**Task goal**
Go through the entries below and copy each line that holds the word "about".

[Items from a dataset]
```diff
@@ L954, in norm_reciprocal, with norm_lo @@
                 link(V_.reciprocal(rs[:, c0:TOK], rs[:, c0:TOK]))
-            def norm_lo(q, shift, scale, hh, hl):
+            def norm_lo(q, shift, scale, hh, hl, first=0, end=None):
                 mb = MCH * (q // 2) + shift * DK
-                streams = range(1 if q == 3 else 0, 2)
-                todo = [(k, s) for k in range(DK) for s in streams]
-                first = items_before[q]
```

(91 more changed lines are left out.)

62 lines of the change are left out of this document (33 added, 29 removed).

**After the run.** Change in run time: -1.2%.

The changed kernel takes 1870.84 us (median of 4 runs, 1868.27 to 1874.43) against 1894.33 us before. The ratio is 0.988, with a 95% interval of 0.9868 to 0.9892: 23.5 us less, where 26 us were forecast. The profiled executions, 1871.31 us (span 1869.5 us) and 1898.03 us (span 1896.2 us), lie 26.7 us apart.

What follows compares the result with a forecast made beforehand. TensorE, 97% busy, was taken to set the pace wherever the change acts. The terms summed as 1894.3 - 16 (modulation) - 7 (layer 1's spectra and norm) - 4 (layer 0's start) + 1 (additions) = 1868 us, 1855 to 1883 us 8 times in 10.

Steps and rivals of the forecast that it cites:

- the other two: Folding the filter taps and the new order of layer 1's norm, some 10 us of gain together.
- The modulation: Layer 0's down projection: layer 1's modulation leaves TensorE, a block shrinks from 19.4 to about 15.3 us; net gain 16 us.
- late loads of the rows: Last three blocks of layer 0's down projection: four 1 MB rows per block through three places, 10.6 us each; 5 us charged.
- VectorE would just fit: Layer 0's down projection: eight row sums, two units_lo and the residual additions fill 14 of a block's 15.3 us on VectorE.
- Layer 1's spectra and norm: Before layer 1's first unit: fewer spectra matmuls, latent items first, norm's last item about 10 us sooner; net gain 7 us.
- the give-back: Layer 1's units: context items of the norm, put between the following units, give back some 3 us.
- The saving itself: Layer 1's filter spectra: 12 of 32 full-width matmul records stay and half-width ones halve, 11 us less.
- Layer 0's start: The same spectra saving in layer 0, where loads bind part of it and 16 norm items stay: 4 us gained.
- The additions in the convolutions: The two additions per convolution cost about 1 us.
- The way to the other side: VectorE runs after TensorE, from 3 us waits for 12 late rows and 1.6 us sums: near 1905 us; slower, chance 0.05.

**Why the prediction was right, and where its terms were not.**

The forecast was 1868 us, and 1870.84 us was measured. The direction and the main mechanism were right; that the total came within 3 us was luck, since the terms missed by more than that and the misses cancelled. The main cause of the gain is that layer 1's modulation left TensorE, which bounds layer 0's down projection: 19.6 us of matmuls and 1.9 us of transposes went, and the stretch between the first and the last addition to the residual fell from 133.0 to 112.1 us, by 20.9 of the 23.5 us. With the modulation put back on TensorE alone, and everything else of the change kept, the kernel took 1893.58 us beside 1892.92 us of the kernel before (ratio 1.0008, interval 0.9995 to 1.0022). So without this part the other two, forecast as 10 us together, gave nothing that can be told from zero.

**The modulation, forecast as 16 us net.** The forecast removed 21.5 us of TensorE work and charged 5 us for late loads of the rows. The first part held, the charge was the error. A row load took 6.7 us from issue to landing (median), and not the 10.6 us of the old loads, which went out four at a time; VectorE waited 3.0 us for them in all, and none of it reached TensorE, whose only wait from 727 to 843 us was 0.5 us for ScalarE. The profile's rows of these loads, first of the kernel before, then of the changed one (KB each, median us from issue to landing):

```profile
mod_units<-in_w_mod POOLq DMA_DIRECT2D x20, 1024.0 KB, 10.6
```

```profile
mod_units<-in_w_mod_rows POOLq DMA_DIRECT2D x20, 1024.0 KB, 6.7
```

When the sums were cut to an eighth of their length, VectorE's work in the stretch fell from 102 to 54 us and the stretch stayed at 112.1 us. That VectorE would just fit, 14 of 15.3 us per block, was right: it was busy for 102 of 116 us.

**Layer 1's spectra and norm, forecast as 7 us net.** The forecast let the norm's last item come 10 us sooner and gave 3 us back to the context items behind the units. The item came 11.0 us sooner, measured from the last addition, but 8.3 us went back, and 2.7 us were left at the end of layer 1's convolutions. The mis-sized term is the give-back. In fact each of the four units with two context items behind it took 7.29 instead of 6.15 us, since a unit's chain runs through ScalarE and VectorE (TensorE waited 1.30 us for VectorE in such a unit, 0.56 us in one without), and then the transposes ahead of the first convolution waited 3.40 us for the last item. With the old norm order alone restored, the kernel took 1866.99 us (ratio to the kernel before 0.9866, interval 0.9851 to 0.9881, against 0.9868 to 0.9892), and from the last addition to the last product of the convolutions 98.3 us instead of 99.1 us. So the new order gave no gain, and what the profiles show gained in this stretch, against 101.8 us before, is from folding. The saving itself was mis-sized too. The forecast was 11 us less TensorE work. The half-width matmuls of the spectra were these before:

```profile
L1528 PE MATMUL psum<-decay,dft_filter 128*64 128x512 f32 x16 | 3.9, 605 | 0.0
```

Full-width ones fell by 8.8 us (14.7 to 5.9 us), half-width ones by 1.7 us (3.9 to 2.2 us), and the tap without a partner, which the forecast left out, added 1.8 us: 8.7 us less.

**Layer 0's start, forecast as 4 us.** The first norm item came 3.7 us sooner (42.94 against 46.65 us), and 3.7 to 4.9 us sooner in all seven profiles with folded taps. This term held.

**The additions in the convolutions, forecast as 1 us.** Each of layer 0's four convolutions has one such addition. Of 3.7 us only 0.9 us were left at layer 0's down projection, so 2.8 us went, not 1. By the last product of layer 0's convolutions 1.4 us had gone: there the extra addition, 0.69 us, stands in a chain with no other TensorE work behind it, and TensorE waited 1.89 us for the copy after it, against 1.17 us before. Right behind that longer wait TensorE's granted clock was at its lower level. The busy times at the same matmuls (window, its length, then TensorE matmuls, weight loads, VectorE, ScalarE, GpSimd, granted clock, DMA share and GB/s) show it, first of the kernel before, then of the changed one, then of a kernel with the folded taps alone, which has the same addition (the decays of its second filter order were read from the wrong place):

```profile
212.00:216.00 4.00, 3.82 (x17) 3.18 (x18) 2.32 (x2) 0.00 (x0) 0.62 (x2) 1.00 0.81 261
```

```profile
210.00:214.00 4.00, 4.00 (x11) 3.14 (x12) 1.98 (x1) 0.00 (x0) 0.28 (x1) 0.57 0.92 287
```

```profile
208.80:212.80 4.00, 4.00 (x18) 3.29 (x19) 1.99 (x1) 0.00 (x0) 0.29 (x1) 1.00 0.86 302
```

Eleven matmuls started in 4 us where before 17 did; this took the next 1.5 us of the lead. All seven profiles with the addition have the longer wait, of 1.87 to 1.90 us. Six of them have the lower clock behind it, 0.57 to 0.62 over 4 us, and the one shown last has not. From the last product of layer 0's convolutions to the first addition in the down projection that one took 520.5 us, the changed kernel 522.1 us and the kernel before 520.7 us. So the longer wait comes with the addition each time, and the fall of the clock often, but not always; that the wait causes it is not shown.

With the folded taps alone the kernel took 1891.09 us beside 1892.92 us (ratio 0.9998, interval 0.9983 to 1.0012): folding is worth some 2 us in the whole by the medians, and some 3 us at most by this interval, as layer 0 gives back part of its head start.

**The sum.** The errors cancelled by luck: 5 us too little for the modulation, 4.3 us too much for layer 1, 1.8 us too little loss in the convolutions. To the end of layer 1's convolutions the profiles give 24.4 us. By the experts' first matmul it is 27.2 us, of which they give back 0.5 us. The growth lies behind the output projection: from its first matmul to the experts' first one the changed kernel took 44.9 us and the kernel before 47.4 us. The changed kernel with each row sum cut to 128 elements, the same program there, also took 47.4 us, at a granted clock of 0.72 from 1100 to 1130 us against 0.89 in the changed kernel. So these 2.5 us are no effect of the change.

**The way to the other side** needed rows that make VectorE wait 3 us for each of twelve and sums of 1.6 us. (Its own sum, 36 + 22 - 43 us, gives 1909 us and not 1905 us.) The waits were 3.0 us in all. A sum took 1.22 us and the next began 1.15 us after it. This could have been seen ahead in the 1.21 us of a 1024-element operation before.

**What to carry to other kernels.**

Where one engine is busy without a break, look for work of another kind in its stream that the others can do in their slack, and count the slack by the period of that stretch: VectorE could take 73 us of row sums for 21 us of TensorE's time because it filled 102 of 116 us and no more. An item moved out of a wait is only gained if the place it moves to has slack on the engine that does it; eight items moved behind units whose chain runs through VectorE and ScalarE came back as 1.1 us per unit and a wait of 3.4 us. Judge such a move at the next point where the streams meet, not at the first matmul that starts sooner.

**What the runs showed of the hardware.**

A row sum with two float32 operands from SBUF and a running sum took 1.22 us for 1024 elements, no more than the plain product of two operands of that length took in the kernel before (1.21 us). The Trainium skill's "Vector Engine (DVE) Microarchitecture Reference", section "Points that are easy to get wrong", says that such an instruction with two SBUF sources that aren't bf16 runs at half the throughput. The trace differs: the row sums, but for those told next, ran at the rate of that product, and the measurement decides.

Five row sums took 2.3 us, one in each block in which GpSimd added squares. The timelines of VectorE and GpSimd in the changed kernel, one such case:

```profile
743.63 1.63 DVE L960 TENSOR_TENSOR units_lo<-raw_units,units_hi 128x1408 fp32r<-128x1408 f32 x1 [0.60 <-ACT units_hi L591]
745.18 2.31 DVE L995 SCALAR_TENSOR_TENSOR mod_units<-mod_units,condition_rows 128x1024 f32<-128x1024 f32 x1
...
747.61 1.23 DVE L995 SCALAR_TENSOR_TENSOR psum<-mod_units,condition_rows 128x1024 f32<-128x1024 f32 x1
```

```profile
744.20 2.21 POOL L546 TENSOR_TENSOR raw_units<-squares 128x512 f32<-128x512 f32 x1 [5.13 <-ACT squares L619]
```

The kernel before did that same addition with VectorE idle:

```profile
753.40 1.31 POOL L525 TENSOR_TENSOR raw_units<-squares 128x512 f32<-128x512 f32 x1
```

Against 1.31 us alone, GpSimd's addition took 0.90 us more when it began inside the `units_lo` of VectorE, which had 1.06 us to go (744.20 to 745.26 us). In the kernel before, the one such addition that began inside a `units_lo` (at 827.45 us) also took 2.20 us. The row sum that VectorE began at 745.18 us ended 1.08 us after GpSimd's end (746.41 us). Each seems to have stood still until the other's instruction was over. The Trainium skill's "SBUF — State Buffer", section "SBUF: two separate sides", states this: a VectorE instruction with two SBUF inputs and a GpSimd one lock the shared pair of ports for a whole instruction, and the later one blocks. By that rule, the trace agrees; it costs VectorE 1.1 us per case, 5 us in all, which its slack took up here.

---

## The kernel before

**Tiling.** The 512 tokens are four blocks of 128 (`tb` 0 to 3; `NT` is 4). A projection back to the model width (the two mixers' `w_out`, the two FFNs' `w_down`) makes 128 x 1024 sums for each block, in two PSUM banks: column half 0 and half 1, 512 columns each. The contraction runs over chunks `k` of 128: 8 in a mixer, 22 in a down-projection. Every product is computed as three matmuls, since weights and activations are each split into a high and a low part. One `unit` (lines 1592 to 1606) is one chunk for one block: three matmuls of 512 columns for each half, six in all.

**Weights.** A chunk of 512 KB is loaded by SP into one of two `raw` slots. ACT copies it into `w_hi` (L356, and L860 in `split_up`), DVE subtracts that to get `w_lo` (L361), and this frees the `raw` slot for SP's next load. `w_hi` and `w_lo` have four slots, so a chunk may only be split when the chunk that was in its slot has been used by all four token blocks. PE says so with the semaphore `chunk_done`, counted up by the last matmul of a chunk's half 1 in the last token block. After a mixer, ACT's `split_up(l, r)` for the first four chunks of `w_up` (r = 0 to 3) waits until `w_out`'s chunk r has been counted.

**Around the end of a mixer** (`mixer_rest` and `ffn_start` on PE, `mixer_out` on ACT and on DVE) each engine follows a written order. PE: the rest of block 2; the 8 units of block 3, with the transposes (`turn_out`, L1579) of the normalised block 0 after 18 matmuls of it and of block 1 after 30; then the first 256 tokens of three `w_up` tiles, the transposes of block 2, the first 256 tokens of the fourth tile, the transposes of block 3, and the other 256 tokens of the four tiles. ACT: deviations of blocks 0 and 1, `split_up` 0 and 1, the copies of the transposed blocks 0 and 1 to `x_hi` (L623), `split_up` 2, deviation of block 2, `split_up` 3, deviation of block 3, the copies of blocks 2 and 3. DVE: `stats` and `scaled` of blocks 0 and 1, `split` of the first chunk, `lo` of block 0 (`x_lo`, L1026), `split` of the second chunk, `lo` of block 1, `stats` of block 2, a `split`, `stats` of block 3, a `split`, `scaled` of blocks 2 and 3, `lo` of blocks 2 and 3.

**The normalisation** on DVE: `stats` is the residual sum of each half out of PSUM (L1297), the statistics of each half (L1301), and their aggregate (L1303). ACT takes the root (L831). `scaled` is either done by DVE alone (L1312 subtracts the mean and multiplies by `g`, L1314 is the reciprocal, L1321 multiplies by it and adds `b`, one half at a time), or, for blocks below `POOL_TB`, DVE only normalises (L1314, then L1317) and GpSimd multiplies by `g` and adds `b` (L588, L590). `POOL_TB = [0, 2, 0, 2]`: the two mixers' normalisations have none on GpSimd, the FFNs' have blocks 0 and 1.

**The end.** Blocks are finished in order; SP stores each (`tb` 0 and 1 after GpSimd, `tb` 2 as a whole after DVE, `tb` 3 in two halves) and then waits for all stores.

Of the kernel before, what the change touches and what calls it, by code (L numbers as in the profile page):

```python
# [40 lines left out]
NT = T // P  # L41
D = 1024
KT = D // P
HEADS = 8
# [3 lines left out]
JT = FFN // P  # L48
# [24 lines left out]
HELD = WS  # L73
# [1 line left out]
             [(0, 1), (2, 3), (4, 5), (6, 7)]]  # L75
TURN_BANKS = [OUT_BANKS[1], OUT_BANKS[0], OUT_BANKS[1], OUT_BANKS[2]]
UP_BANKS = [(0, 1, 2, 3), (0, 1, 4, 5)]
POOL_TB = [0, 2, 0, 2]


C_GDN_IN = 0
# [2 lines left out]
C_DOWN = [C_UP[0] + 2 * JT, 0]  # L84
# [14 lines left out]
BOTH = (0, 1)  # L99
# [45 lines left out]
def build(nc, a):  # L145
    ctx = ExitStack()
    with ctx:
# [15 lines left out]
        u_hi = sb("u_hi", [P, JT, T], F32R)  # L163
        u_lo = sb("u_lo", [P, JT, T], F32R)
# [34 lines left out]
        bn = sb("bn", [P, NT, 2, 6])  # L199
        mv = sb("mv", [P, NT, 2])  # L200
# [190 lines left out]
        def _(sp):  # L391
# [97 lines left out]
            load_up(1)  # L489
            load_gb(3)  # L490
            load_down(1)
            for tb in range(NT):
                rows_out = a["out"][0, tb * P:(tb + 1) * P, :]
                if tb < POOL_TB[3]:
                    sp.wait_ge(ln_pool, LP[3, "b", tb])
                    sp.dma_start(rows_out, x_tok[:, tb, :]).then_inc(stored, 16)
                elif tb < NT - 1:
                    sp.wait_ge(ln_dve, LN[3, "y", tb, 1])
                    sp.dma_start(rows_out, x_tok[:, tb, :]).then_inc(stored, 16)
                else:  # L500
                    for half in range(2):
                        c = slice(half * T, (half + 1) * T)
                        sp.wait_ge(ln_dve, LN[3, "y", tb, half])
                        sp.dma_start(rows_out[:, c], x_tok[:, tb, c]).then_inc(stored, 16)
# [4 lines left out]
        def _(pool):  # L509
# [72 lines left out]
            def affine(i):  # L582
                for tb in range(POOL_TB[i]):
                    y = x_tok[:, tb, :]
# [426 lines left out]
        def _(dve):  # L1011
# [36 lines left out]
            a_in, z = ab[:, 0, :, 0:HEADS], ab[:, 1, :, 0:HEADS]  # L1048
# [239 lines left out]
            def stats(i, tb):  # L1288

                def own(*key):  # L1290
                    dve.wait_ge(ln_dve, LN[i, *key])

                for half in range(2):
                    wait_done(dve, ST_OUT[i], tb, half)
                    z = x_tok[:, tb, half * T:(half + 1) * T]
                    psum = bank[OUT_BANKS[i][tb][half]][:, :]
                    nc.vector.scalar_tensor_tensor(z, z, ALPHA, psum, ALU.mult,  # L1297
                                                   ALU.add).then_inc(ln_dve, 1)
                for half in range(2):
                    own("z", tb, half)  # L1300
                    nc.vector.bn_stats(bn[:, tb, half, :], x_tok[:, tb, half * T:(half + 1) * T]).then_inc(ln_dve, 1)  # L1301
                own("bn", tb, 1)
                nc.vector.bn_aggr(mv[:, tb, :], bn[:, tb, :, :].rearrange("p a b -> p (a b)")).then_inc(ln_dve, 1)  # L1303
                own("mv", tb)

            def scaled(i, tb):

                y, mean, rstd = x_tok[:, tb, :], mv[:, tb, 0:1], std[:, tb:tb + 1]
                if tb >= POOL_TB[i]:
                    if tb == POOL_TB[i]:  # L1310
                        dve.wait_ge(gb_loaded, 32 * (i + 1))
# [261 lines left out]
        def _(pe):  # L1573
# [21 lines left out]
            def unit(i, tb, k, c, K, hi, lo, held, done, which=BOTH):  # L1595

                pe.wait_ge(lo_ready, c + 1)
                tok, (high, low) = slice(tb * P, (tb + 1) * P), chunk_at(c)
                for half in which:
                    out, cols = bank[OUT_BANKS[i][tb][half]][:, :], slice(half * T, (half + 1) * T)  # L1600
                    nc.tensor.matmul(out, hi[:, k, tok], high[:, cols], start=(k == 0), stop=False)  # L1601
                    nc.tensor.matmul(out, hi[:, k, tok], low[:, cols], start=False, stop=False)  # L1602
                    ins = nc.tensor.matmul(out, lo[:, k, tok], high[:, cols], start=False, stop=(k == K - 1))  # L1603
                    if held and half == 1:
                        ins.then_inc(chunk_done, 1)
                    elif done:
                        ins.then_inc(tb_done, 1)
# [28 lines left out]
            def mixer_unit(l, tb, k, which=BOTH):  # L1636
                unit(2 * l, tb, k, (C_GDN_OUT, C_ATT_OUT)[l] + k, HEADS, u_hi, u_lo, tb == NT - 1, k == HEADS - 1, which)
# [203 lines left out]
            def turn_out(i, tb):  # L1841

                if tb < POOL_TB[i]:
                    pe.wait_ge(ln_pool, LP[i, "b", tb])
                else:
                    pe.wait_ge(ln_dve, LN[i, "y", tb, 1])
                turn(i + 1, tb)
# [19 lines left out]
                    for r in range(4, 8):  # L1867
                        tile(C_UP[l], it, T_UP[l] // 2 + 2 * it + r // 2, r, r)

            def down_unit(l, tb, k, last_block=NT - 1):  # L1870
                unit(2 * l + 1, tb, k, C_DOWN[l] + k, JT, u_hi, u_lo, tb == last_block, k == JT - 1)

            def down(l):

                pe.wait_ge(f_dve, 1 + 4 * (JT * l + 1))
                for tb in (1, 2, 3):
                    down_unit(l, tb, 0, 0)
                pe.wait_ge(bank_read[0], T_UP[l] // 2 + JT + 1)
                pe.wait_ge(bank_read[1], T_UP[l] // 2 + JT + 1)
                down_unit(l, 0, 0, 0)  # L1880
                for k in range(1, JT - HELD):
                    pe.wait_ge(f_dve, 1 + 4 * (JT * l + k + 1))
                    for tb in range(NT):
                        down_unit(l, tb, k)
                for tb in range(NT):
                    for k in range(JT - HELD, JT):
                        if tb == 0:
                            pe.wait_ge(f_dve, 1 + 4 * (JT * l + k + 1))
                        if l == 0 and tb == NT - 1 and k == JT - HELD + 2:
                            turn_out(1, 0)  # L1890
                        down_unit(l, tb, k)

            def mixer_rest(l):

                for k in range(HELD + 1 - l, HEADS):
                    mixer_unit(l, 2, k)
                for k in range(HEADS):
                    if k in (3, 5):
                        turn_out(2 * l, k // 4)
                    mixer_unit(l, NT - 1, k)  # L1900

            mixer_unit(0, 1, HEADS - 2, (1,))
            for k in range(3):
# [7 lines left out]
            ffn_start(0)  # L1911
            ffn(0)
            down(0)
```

**Answer to this exercise**
- The modulation: Layer 0's down projection: layer 1's modulation leaves TensorE, a block shrinks from 19.4 to about 15.3 us; net gain 16 us.
- Layer 1's spectra and norm: Before layer 1's first unit: fewer spectra matmuls, latent items first, norm's last item about 10 us sooner; net gain 7 us.
- The additions in the convolutions: The two additions per convolution cost about 1 us.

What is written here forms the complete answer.